* **EXERCISE AIM**
Repeat the lines of the data that follow, please, starting at the first and stopping after the one with "Tile coverage.** NT".

* **RAW DATA**
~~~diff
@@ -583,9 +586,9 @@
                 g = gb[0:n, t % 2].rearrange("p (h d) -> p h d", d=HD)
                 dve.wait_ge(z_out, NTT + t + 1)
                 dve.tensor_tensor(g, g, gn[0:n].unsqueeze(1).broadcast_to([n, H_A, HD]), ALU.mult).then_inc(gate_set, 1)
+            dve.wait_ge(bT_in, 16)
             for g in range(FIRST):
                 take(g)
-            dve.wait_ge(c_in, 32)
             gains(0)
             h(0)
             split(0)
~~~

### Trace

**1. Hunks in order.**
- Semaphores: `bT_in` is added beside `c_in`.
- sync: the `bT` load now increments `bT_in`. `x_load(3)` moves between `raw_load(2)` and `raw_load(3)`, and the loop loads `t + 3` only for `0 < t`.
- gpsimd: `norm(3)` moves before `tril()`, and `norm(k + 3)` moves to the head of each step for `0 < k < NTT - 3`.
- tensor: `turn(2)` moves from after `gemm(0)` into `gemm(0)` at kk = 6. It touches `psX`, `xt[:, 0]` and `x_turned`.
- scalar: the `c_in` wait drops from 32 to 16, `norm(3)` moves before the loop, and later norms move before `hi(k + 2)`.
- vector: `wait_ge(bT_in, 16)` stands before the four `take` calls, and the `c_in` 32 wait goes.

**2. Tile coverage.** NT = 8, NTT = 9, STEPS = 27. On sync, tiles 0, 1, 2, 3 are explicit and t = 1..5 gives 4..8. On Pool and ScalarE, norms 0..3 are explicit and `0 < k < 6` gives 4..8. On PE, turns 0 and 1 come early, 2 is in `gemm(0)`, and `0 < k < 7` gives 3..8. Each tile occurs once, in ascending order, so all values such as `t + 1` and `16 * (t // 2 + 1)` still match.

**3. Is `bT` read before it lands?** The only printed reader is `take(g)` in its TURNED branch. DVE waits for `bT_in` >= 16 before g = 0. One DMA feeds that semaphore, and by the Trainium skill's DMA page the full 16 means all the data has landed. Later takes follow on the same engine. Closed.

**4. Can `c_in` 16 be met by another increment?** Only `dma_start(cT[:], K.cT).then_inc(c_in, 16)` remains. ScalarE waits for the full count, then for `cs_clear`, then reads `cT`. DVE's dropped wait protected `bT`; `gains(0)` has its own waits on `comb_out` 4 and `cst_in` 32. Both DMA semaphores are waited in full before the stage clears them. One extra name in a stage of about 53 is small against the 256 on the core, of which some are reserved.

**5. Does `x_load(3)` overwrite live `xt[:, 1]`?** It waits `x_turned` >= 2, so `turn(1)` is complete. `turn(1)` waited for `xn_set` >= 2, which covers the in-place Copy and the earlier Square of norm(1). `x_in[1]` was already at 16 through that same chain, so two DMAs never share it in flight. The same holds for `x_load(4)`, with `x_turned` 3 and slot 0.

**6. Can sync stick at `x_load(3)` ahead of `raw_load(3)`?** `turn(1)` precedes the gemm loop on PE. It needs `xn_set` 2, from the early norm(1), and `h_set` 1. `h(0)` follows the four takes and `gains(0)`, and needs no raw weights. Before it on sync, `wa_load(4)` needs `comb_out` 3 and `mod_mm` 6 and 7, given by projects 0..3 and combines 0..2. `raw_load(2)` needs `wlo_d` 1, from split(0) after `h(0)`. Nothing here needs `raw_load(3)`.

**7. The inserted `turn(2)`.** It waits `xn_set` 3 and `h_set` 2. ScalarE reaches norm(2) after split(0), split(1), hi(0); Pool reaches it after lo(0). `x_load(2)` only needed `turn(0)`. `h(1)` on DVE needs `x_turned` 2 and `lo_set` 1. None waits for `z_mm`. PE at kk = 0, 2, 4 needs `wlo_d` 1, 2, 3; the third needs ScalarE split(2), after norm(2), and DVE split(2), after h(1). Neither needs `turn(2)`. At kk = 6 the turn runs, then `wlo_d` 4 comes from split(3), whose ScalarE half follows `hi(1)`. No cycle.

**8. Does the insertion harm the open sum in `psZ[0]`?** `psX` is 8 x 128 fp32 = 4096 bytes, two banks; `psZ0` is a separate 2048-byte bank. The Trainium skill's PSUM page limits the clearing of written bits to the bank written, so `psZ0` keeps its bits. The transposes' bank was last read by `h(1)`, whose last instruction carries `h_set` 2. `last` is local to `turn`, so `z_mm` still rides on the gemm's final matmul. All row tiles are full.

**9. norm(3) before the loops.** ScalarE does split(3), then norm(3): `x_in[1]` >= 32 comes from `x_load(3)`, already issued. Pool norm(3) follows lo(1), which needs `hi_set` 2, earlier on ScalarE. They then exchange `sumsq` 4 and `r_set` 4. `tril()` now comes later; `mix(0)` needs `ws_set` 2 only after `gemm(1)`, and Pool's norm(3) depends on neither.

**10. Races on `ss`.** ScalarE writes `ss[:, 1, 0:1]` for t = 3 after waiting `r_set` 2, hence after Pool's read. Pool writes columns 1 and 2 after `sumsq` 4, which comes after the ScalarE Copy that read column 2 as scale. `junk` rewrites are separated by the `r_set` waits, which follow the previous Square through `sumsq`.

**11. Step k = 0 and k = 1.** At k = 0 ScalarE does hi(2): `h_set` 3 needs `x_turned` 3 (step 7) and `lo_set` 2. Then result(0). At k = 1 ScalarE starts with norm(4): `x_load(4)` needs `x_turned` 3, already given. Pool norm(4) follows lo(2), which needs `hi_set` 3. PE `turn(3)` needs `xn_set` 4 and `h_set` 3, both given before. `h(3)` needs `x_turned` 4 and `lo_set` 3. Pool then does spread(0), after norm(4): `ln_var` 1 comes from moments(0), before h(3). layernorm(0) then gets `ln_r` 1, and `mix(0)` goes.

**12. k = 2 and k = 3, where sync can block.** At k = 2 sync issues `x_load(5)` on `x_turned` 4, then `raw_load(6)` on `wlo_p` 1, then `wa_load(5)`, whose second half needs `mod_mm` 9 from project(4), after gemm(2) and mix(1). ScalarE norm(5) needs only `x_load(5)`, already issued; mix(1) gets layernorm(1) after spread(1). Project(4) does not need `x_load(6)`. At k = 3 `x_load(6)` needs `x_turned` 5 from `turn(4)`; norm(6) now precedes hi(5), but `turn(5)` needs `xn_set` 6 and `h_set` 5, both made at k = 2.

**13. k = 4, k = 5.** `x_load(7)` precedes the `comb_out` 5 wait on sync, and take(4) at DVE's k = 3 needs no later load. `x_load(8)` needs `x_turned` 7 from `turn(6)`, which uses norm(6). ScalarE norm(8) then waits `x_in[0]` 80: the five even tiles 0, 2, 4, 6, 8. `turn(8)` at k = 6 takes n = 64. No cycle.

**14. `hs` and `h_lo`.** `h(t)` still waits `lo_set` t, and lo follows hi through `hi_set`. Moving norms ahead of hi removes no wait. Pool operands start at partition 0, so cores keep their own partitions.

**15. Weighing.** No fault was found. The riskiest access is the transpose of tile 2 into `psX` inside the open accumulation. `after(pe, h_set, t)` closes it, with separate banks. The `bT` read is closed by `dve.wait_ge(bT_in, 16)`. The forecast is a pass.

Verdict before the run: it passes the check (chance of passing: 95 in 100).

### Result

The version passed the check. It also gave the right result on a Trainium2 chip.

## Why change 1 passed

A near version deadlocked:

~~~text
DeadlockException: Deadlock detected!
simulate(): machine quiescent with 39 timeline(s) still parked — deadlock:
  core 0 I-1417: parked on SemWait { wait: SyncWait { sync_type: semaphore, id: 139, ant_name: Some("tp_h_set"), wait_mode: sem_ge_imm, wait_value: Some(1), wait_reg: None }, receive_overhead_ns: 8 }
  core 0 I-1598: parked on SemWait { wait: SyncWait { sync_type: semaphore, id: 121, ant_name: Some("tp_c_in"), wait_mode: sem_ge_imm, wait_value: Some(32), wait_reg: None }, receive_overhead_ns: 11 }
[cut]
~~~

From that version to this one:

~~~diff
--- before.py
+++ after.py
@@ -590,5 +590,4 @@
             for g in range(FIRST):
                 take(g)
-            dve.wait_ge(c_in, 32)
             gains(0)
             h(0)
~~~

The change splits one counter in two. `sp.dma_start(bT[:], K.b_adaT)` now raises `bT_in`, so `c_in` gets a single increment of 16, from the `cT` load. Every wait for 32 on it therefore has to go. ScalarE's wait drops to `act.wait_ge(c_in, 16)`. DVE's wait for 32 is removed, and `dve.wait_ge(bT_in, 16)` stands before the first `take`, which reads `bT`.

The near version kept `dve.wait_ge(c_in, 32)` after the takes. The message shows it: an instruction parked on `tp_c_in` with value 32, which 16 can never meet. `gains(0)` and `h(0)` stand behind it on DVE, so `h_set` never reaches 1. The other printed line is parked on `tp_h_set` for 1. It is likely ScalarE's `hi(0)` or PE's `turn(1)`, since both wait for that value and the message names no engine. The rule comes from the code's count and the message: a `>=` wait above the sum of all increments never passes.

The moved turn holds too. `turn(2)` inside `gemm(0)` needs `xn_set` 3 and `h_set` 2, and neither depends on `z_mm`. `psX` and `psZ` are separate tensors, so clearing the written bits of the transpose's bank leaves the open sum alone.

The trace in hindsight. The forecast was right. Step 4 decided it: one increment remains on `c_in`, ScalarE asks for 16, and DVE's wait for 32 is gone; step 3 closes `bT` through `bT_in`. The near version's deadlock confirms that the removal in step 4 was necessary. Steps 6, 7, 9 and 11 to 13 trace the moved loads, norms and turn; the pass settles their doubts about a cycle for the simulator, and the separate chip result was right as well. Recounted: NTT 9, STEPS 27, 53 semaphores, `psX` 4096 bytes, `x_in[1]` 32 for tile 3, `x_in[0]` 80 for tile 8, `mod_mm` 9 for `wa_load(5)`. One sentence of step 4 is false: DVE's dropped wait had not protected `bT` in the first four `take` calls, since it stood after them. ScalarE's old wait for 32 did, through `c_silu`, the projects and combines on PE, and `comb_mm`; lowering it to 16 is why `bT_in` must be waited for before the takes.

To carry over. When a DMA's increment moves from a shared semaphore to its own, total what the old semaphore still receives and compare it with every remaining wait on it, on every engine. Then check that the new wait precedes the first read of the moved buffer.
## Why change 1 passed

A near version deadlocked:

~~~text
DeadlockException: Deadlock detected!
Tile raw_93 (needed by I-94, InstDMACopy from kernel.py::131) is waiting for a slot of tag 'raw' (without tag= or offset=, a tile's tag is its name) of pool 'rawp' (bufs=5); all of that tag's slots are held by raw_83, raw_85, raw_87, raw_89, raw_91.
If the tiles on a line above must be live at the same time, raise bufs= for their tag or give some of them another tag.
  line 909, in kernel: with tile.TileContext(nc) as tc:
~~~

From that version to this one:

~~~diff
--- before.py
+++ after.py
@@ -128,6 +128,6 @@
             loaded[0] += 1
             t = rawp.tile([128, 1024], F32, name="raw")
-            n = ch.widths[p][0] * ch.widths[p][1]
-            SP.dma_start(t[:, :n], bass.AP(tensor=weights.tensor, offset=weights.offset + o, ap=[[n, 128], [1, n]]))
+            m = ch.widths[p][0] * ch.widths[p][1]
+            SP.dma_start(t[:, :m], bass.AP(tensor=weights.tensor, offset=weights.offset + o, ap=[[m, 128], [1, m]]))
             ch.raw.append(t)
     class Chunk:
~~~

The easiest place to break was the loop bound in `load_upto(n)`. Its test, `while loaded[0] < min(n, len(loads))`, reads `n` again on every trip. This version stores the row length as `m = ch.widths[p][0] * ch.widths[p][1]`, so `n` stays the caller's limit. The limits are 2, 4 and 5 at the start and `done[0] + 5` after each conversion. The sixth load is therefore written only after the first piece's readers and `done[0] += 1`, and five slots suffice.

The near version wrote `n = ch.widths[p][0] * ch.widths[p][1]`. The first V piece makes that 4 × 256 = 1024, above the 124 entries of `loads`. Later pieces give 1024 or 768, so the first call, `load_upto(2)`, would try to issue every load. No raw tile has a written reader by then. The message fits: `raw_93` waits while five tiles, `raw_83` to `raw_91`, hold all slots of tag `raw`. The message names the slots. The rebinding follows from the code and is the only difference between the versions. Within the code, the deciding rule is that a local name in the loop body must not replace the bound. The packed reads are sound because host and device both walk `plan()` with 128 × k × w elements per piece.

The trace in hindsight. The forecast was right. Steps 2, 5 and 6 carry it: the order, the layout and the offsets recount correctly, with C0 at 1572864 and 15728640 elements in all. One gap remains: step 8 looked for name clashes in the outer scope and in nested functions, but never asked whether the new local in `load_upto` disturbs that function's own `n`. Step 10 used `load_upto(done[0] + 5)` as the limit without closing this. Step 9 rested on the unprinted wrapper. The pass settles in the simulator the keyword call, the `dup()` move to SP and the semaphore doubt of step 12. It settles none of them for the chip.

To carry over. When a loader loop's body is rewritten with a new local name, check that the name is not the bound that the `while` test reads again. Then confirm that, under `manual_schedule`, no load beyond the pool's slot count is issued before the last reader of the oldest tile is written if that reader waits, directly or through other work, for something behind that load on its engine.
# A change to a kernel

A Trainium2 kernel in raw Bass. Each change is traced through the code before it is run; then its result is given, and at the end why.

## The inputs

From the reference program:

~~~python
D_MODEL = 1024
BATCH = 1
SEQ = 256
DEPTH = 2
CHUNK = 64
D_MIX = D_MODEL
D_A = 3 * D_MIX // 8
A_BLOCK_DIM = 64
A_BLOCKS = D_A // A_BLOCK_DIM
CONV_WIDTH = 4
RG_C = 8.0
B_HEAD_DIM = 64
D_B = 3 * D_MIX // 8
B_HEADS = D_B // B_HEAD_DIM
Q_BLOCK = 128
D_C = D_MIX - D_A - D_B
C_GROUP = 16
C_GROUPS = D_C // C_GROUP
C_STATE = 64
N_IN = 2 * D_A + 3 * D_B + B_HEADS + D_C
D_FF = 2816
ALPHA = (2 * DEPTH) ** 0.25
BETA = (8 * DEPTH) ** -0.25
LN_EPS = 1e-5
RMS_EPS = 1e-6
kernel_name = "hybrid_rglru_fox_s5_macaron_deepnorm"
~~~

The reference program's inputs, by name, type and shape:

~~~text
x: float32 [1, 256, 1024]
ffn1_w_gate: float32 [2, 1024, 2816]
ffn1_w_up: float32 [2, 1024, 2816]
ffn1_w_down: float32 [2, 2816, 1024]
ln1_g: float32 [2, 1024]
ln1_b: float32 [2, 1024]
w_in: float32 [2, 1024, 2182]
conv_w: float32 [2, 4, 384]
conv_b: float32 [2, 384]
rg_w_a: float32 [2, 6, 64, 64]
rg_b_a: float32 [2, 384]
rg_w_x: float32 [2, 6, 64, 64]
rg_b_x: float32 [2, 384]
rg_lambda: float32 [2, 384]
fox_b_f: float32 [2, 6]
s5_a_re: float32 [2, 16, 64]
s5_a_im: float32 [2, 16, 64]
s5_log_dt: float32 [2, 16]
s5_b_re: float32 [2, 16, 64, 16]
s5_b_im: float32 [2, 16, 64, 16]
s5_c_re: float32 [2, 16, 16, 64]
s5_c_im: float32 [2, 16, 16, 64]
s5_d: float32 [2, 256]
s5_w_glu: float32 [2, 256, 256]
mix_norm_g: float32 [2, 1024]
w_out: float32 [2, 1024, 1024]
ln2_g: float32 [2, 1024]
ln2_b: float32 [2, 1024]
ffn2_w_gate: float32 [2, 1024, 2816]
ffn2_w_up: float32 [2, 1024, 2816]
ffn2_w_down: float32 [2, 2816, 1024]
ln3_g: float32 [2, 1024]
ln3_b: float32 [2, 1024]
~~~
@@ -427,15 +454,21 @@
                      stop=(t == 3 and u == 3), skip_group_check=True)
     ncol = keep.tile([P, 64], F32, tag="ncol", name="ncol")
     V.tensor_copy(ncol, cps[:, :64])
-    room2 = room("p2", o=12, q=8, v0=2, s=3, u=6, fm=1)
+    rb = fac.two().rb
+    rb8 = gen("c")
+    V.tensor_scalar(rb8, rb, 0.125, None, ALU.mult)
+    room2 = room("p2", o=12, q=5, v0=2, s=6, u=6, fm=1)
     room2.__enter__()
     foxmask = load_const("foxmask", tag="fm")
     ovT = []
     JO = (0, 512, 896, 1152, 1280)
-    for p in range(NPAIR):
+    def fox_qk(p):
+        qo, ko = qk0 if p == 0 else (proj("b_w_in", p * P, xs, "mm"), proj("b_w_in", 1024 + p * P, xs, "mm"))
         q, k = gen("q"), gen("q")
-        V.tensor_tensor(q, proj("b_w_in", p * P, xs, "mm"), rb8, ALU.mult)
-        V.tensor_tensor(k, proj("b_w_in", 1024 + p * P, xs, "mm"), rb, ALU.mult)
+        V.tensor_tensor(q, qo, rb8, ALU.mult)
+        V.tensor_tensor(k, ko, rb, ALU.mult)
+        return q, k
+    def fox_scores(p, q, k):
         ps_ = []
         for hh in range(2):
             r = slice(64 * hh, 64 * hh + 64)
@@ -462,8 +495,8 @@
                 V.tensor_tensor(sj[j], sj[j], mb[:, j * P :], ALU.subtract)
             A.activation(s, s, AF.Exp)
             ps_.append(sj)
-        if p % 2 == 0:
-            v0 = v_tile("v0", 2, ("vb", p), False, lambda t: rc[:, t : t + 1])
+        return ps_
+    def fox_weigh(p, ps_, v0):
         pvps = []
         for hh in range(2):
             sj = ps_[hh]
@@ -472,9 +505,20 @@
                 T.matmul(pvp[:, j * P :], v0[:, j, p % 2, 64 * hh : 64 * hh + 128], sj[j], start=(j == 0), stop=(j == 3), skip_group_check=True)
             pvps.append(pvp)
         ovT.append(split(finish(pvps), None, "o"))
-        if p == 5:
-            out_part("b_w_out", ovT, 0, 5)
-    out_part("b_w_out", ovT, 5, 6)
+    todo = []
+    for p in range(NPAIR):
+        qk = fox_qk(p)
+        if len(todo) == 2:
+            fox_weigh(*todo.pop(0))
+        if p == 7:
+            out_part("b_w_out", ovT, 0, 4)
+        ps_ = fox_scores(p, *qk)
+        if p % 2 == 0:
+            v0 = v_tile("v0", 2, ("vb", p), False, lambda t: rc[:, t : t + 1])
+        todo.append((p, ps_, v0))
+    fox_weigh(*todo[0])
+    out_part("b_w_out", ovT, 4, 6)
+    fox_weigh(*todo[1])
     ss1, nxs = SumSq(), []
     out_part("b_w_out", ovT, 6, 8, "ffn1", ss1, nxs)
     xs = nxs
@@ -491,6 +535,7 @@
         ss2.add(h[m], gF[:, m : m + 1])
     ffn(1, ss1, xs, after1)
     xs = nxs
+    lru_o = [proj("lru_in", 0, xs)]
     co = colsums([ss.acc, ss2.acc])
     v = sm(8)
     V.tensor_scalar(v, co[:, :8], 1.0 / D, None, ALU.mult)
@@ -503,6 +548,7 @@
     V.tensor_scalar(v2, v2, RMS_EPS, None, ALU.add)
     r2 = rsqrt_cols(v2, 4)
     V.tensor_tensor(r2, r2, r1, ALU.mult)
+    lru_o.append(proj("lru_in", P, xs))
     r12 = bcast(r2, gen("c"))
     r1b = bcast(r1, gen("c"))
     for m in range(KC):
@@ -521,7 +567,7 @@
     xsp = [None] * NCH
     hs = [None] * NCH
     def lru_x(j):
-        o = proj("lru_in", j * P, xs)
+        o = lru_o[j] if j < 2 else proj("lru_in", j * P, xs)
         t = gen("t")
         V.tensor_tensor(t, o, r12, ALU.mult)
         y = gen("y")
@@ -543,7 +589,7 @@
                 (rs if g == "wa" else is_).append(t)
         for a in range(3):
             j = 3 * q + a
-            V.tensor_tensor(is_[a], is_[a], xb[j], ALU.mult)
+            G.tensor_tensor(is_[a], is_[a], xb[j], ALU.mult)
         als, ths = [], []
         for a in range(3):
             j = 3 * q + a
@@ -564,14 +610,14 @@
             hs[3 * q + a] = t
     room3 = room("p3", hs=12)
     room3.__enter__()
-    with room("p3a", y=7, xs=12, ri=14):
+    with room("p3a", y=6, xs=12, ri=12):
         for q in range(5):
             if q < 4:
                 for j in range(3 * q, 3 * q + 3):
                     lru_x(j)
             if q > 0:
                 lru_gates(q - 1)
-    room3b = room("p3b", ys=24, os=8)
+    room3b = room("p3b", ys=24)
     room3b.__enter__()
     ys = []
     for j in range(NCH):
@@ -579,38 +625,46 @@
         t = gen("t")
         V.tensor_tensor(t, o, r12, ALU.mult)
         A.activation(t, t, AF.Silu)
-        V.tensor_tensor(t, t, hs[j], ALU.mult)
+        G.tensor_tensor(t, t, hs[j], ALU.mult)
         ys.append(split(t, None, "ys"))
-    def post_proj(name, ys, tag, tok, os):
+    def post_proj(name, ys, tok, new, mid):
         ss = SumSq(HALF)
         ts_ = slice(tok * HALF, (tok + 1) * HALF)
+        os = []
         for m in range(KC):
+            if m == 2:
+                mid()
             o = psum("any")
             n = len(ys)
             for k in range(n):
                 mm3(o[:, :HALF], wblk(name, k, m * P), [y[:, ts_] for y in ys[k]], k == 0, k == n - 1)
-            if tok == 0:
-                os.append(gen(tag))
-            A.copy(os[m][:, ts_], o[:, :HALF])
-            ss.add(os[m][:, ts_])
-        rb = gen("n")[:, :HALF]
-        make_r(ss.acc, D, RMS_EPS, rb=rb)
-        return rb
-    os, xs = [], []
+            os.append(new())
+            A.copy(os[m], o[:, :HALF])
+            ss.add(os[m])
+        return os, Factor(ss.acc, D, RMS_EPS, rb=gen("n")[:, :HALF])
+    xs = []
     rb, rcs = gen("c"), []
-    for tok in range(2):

* **ANSWER BOX**
~~~diff
@@ -583,9 +586,9 @@
                 g = gb[0:n, t % 2].rearrange("p (h d) -> p h d", d=HD)
                 dve.wait_ge(z_out, NTT + t + 1)
                 dve.tensor_tensor(g, g, gn[0:n].unsqueeze(1).broadcast_to([n, H_A, HD]), ALU.mult).then_inc(gate_set, 1)
+            dve.wait_ge(bT_in, 16)
             for g in range(FIRST):
                 take(g)
-            dve.wait_ge(c_in, 32)
             gains(0)
             h(0)
             split(0)
~~~

### Trace

**1. Hunks in order.**
- Semaphores: `bT_in` is added beside `c_in`.
- sync: the `bT` load now increments `bT_in`. `x_load(3)` moves between `raw_load(2)` and `raw_load(3)`, and the loop loads `t + 3` only for `0 < t`.
- gpsimd: `norm(3)` moves before `tril()`, and `norm(k + 3)` moves to the head of each step for `0 < k < NTT - 3`.
- tensor: `turn(2)` moves from after `gemm(0)` into `gemm(0)` at kk = 6. It touches `psX`, `xt[:, 0]` and `x_turned`.
- scalar: the `c_in` wait drops from 32 to 16, `norm(3)` moves before the loop, and later norms move before `hi(k + 2)`.
- vector: `wait_ge(bT_in, 16)` stands before the four `take` calls, and the `c_in` 32 wait goes.

**2. Tile coverage.** NT = 8, NTT = 9, STEPS = 27. On sync, tiles 0, 1, 2, 3 are explicit and t = 1..5 gives 4..8. On Pool and ScalarE, norms 0..3 are explicit and `0 < k < 6` gives 4..8. On PE, turns 0 and 1 come early, 2 is in `gemm(0)`, and `0 < k < 7` gives 3..8. Each tile occurs once, in ascending order, so all values such as `t + 1` and `16 * (t // 2 + 1)` still match.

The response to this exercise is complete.